To do
Nothing in the entries below may be altered; print them as they stand.
----------------
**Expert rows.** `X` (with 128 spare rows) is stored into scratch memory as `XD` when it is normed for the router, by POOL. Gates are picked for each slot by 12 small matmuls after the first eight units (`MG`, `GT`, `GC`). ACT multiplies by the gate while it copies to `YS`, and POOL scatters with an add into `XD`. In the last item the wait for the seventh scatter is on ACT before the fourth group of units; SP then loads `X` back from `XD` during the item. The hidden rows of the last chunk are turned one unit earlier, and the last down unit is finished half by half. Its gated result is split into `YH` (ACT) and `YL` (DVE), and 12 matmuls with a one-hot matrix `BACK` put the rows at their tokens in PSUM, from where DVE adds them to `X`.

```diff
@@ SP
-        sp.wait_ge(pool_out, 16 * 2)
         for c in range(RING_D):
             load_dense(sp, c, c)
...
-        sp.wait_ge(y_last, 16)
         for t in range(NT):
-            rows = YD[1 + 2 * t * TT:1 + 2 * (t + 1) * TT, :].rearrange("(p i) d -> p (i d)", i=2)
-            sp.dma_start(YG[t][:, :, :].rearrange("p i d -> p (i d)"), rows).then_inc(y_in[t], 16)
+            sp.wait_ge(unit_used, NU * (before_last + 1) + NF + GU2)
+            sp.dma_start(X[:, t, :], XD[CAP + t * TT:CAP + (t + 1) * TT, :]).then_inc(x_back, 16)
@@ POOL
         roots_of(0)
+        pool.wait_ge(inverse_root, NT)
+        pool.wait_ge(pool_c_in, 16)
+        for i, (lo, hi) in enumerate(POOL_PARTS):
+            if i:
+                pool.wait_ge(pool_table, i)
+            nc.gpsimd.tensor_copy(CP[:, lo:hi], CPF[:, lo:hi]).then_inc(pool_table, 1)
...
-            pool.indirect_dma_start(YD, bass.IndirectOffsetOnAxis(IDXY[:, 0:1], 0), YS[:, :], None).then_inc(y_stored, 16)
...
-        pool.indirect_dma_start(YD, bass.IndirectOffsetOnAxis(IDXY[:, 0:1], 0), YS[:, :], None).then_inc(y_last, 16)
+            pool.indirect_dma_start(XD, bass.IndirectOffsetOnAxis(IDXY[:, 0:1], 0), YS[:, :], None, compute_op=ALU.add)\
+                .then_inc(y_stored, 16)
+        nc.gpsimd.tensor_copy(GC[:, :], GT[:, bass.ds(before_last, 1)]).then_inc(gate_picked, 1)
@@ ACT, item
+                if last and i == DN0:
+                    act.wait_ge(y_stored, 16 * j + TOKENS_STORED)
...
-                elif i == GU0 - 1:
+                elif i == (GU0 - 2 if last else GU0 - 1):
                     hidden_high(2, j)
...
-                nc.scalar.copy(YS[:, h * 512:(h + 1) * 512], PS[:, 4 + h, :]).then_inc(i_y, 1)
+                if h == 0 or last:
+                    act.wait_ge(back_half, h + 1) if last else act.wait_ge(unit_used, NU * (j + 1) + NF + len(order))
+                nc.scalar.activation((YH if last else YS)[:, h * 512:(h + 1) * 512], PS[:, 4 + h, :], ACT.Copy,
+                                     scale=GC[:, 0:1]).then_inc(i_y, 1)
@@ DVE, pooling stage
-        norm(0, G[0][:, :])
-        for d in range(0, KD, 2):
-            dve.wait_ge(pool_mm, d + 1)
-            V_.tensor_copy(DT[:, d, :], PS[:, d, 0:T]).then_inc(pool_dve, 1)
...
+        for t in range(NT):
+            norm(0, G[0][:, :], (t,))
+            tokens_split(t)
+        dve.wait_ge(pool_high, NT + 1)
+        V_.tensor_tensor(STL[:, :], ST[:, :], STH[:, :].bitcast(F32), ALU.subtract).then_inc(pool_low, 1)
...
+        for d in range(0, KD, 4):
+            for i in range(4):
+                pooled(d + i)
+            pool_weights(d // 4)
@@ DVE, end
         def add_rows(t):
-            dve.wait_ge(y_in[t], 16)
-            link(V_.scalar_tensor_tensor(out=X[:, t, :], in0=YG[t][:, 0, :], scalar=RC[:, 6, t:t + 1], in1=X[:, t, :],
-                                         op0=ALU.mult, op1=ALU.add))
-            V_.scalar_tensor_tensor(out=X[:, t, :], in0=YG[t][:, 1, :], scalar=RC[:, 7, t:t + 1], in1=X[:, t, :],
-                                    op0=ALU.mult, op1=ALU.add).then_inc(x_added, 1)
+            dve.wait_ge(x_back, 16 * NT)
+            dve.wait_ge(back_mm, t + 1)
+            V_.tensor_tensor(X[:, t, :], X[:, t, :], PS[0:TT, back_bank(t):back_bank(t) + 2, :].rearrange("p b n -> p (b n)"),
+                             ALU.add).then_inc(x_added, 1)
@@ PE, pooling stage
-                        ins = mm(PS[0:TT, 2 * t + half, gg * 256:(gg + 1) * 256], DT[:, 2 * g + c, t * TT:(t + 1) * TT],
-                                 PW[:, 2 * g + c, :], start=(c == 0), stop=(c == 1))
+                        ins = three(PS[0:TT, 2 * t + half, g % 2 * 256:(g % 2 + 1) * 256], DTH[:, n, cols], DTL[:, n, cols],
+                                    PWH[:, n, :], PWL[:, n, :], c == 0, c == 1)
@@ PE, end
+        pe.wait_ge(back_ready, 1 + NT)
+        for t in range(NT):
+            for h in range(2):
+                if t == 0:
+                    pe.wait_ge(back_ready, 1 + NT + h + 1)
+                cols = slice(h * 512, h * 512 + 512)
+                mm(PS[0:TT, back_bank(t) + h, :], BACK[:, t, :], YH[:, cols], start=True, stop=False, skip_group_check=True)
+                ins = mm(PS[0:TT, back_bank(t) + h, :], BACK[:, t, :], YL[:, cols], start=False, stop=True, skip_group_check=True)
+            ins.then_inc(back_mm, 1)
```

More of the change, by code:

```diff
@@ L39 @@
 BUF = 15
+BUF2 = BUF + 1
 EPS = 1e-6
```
----------------
Task result
**Expert rows.** `X` (with 128 spare rows) is stored into scratch memory as `XD` when it is normed for the router, by POOL. Gates are picked for each slot by 12 small matmuls after the first eight units (`MG`, `GT`, `GC`). ACT multiplies by the gate while it copies to `YS`, and POOL scatters with an add into `XD`. In the last item the wait for the seventh scatter is on ACT before the fourth group of units; SP then loads `X` back from `XD` during the item. The hidden rows of the last chunk are turned one unit earlier, and the last down unit is finished half by half. Its gated result is split into `YH` (ACT) and `YL` (DVE), and 12 matmuls with a one-hot matrix `BACK` put the rows at their tokens in PSUM, from where DVE adds them to `X`.

```diff
@@ SP
-        sp.wait_ge(pool_out, 16 * 2)
         for c in range(RING_D):
             load_dense(sp, c, c)
...
-        sp.wait_ge(y_last, 16)
         for t in range(NT):
-            rows = YD[1 + 2 * t * TT:1 + 2 * (t + 1) * TT, :].rearrange("(p i) d -> p (i d)", i=2)
-            sp.dma_start(YG[t][:, :, :].rearrange("p i d -> p (i d)"), rows).then_inc(y_in[t], 16)
+            sp.wait_ge(unit_used, NU * (before_last + 1) + NF + GU2)
+            sp.dma_start(X[:, t, :], XD[CAP + t * TT:CAP + (t + 1) * TT, :]).then_inc(x_back, 16)
@@ POOL
         roots_of(0)
+        pool.wait_ge(inverse_root, NT)
+        pool.wait_ge(pool_c_in, 16)
+        for i, (lo, hi) in enumerate(POOL_PARTS):
+            if i:
+                pool.wait_ge(pool_table, i)
+            nc.gpsimd.tensor_copy(CP[:, lo:hi], CPF[:, lo:hi]).then_inc(pool_table, 1)
...
-            pool.indirect_dma_start(YD, bass.IndirectOffsetOnAxis(IDXY[:, 0:1], 0), YS[:, :], None).then_inc(y_stored, 16)
...
-        pool.indirect_dma_start(YD, bass.IndirectOffsetOnAxis(IDXY[:, 0:1], 0), YS[:, :], None).then_inc(y_last, 16)
+            pool.indirect_dma_start(XD, bass.IndirectOffsetOnAxis(IDXY[:, 0:1], 0), YS[:, :], None, compute_op=ALU.add)\
+                .then_inc(y_stored, 16)
+        nc.gpsimd.tensor_copy(GC[:, :], GT[:, bass.ds(before_last, 1)]).then_inc(gate_picked, 1)
@@ ACT, item
+                if last and i == DN0:
+                    act.wait_ge(y_stored, 16 * j + TOKENS_STORED)
...
-                elif i == GU0 - 1:
+                elif i == (GU0 - 2 if last else GU0 - 1):
                     hidden_high(2, j)
...
-                nc.scalar.copy(YS[:, h * 512:(h + 1) * 512], PS[:, 4 + h, :]).then_inc(i_y, 1)
+                if h == 0 or last:
+                    act.wait_ge(back_half, h + 1) if last else act.wait_ge(unit_used, NU * (j + 1) + NF + len(order))
+                nc.scalar.activation((YH if last else YS)[:, h * 512:(h + 1) * 512], PS[:, 4 + h, :], ACT.Copy,
+                                     scale=GC[:, 0:1]).then_inc(i_y, 1)
@@ DVE, pooling stage
-        norm(0, G[0][:, :])
-        for d in range(0, KD, 2):
-            dve.wait_ge(pool_mm, d + 1)
-            V_.tensor_copy(DT[:, d, :], PS[:, d, 0:T]).then_inc(pool_dve, 1)
...
+        for t in range(NT):
+            norm(0, G[0][:, :], (t,))
+            tokens_split(t)
+        dve.wait_ge(pool_high, NT + 1)
+        V_.tensor_tensor(STL[:, :], ST[:, :], STH[:, :].bitcast(F32), ALU.subtract).then_inc(pool_low, 1)
...
+        for d in range(0, KD, 4):
+            for i in range(4):
+                pooled(d + i)
+            pool_weights(d // 4)
@@ DVE, end
         def add_rows(t):
-            dve.wait_ge(y_in[t], 16)
-            link(V_.scalar_tensor_tensor(out=X[:, t, :], in0=YG[t][:, 0, :], scalar=RC[:, 6, t:t + 1], in1=X[:, t, :],
-                                         op0=ALU.mult, op1=ALU.add))
-            V_.scalar_tensor_tensor(out=X[:, t, :], in0=YG[t][:, 1, :], scalar=RC[:, 7, t:t + 1], in1=X[:, t, :],
-                                    op0=ALU.mult, op1=ALU.add).then_inc(x_added, 1)
+            dve.wait_ge(x_back, 16 * NT)
+            dve.wait_ge(back_mm, t + 1)
+            V_.tensor_tensor(X[:, t, :], X[:, t, :], PS[0:TT, back_bank(t):back_bank(t) + 2, :].rearrange("p b n -> p (b n)"),
+                             ALU.add).then_inc(x_added, 1)
@@ PE, pooling stage
-                        ins = mm(PS[0:TT, 2 * t + half, gg * 256:(gg + 1) * 256], DT[:, 2 * g + c, t * TT:(t + 1) * TT],
-                                 PW[:, 2 * g + c, :], start=(c == 0), stop=(c == 1))
+                        ins = three(PS[0:TT, 2 * t + half, g % 2 * 256:(g % 2 + 1) * 256], DTH[:, n, cols], DTL[:, n, cols],
+                                    PWH[:, n, :], PWL[:, n, :], c == 0, c == 1)
@@ PE, end
+        pe.wait_ge(back_ready, 1 + NT)
+        for t in range(NT):
+            for h in range(2):
+                if t == 0:
+                    pe.wait_ge(back_ready, 1 + NT + h + 1)
+                cols = slice(h * 512, h * 512 + 512)
+                mm(PS[0:TT, back_bank(t) + h, :], BACK[:, t, :], YH[:, cols], start=True, stop=False, skip_group_check=True)
+                ins = mm(PS[0:TT, back_bank(t) + h, :], BACK[:, t, :], YL[:, cols], start=False, stop=True, skip_group_check=True)
+            ins.then_inc(back_mm, 1)
```

More of the change, by code:

```diff
@@ L39 @@
 BUF = 15
+BUF2 = BUF + 1
 EPS = 1e-6
```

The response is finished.